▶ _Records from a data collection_
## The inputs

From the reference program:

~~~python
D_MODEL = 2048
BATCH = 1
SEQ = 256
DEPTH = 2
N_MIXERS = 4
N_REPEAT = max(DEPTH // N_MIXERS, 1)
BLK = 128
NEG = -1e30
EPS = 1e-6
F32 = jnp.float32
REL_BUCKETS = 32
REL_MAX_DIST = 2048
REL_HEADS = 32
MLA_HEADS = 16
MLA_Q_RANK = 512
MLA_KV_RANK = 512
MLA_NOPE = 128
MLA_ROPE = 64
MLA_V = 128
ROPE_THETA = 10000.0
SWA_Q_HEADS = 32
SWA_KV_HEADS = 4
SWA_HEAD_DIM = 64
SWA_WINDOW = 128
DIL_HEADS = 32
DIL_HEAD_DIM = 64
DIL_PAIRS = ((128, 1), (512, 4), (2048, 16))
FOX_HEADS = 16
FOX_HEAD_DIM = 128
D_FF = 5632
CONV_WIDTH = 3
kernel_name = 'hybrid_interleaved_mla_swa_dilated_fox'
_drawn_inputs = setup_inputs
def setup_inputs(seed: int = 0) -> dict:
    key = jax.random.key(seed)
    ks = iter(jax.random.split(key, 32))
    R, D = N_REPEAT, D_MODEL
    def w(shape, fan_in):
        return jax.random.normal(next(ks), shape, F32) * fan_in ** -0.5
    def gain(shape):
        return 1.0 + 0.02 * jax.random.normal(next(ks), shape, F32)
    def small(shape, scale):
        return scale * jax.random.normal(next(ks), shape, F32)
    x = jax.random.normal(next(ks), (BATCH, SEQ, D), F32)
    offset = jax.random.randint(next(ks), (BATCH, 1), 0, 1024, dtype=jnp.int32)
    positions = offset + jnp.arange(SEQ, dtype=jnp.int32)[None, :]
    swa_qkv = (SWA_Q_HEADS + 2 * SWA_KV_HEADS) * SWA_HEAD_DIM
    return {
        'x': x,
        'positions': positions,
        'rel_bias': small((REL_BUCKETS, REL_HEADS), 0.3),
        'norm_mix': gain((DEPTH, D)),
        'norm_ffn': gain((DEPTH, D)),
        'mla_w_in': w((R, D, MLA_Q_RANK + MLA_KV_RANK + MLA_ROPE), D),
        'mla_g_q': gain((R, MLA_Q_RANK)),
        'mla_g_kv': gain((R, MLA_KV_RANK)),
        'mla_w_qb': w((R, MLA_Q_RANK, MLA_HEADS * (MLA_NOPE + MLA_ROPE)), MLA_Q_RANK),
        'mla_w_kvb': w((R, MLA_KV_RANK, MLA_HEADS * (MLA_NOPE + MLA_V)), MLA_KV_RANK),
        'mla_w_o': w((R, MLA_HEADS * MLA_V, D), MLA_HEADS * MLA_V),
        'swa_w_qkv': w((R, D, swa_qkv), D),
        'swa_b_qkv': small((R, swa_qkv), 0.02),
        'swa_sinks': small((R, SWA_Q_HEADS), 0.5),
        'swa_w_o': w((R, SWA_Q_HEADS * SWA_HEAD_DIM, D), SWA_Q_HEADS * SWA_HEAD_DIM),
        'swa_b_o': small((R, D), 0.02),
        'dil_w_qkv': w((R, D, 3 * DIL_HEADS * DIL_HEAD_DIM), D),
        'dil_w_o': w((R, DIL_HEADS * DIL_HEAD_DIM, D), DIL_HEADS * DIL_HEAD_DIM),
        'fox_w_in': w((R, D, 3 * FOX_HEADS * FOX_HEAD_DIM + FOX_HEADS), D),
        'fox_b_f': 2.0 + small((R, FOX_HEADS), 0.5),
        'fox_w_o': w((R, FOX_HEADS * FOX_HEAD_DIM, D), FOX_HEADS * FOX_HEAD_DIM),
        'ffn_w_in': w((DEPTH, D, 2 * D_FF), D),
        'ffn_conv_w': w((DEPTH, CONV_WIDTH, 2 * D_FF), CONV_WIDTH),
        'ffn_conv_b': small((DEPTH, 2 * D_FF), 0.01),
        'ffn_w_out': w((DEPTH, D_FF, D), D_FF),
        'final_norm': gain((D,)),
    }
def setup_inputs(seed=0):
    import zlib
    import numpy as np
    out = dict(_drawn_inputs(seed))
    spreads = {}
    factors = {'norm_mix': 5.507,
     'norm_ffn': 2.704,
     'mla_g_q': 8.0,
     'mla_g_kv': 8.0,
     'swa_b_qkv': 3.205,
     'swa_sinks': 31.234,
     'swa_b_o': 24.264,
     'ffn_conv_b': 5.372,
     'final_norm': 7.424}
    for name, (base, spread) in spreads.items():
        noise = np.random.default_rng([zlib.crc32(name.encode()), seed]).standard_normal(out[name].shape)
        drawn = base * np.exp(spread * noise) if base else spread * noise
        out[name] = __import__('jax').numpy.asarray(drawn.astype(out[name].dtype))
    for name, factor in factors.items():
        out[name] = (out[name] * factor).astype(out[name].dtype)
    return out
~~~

▶ _WHAT IS NEEDED_
Without dropping a single line, output the records above exactly.

▶ _TASK RESPONSE_
## The inputs

From the reference program:

~~~python
D_MODEL = 2048
BATCH = 1
SEQ = 256
DEPTH = 2
N_MIXERS = 4
N_REPEAT = max(DEPTH // N_MIXERS, 1)
BLK = 128
NEG = -1e30
EPS = 1e-6
F32 = jnp.float32
REL_BUCKETS = 32
REL_MAX_DIST = 2048
REL_HEADS = 32
MLA_HEADS = 16
MLA_Q_RANK = 512
MLA_KV_RANK = 512
MLA_NOPE = 128
MLA_ROPE = 64
MLA_V = 128
ROPE_THETA = 10000.0
SWA_Q_HEADS = 32
SWA_KV_HEADS = 4
SWA_HEAD_DIM = 64
SWA_WINDOW = 128
DIL_HEADS = 32
DIL_HEAD_DIM = 64
DIL_PAIRS = ((128, 1), (512, 4), (2048, 16))
FOX_HEADS = 16
FOX_HEAD_DIM = 128
D_FF = 5632
CONV_WIDTH = 3
kernel_name = 'hybrid_interleaved_mla_swa_dilated_fox'
_drawn_inputs = setup_inputs
def setup_inputs(seed: int = 0) -> dict:
    key = jax.random.key(seed)
    ks = iter(jax.random.split(key, 32))
    R, D = N_REPEAT, D_MODEL
    def w(shape, fan_in):
        return jax.random.normal(next(ks), shape, F32) * fan_in ** -0.5
    def gain(shape):
        return 1.0 + 0.02 * jax.random.normal(next(ks), shape, F32)
    def small(shape, scale):
        return scale * jax.random.normal(next(ks), shape, F32)
    x = jax.random.normal(next(ks), (BATCH, SEQ, D), F32)
    offset = jax.random.randint(next(ks), (BATCH, 1), 0, 1024, dtype=jnp.int32)
    positions = offset + jnp.arange(SEQ, dtype=jnp.int32)[None, :]
    swa_qkv = (SWA_Q_HEADS + 2 * SWA_KV_HEADS) * SWA_HEAD_DIM
    return {
        'x': x,
        'positions': positions,
        'rel_bias': small((REL_BUCKETS, REL_HEADS), 0.3),
        'norm_mix': gain((DEPTH, D)),
        'norm_ffn': gain((DEPTH, D)),
        'mla_w_in': w((R, D, MLA_Q_RANK + MLA_KV_RANK + MLA_ROPE), D),
        'mla_g_q': gain((R, MLA_Q_RANK)),
        'mla_g_kv': gain((R, MLA_KV_RANK)),
        'mla_w_qb': w((R, MLA_Q_RANK, MLA_HEADS * (MLA_NOPE + MLA_ROPE)), MLA_Q_RANK),
        'mla_w_kvb': w((R, MLA_KV_RANK, MLA_HEADS * (MLA_NOPE + MLA_V)), MLA_KV_RANK),
        'mla_w_o': w((R, MLA_HEADS * MLA_V, D), MLA_HEADS * MLA_V),
        'swa_w_qkv': w((R, D, swa_qkv), D),
        'swa_b_qkv': small((R, swa_qkv), 0.02),
        'swa_sinks': small((R, SWA_Q_HEADS), 0.5),
        'swa_w_o': w((R, SWA_Q_HEADS * SWA_HEAD_DIM, D), SWA_Q_HEADS * SWA_HEAD_DIM),
        'swa_b_o': small((R, D), 0.02),
        'dil_w_qkv': w((R, D, 3 * DIL_HEADS * DIL_HEAD_DIM), D),
        'dil_w_o': w((R, DIL_HEADS * DIL_HEAD_DIM, D), DIL_HEADS * DIL_HEAD_DIM),
        'fox_w_in': w((R, D, 3 * FOX_HEADS * FOX_HEAD_DIM + FOX_HEADS), D),
        'fox_b_f': 2.0 + small((R, FOX_HEADS), 0.5),
        'fox_w_o': w((R, FOX_HEADS * FOX_HEAD_DIM, D), FOX_HEADS * FOX_HEAD_DIM),
        'ffn_w_in': w((DEPTH, D, 2 * D_FF), D),
        'ffn_conv_w': w((DEPTH, CONV_WIDTH, 2 * D_FF), CONV_WIDTH),
        'ffn_conv_b': small((DEPTH, 2 * D_FF), 0.01),
        'ffn_w_out': w((DEPTH, D_FF, D), D_FF),
        'final_norm': gain((D,)),
    }
def setup_inputs(seed=0):
    import zlib
    import numpy as np
    out = dict(_drawn_inputs(seed))
    spreads = {}
    factors = {'norm_mix': 5.507,
     'norm_ffn': 2.704,
     'mla_g_q': 8.0,
     'mla_g_kv': 8.0,
     'swa_b_qkv': 3.205,
     'swa_sinks': 31.234,
     'swa_b_o': 24.264,
     'ffn_conv_b': 5.372,
     'final_norm': 7.424}
    for name, (base, spread) in spreads.items():
        noise = np.random.default_rng([zlib.crc32(name.encode()), seed]).standard_normal(out[name].shape)
        drawn = base * np.exp(spread * noise) if base else spread * noise
        out[name] = __import__('jax').numpy.asarray(drawn.astype(out[name].dtype))
    for name, factor in factors.items():
        out[name] = (out[name] * factor).astype(out[name].dtype)
    return out
~~~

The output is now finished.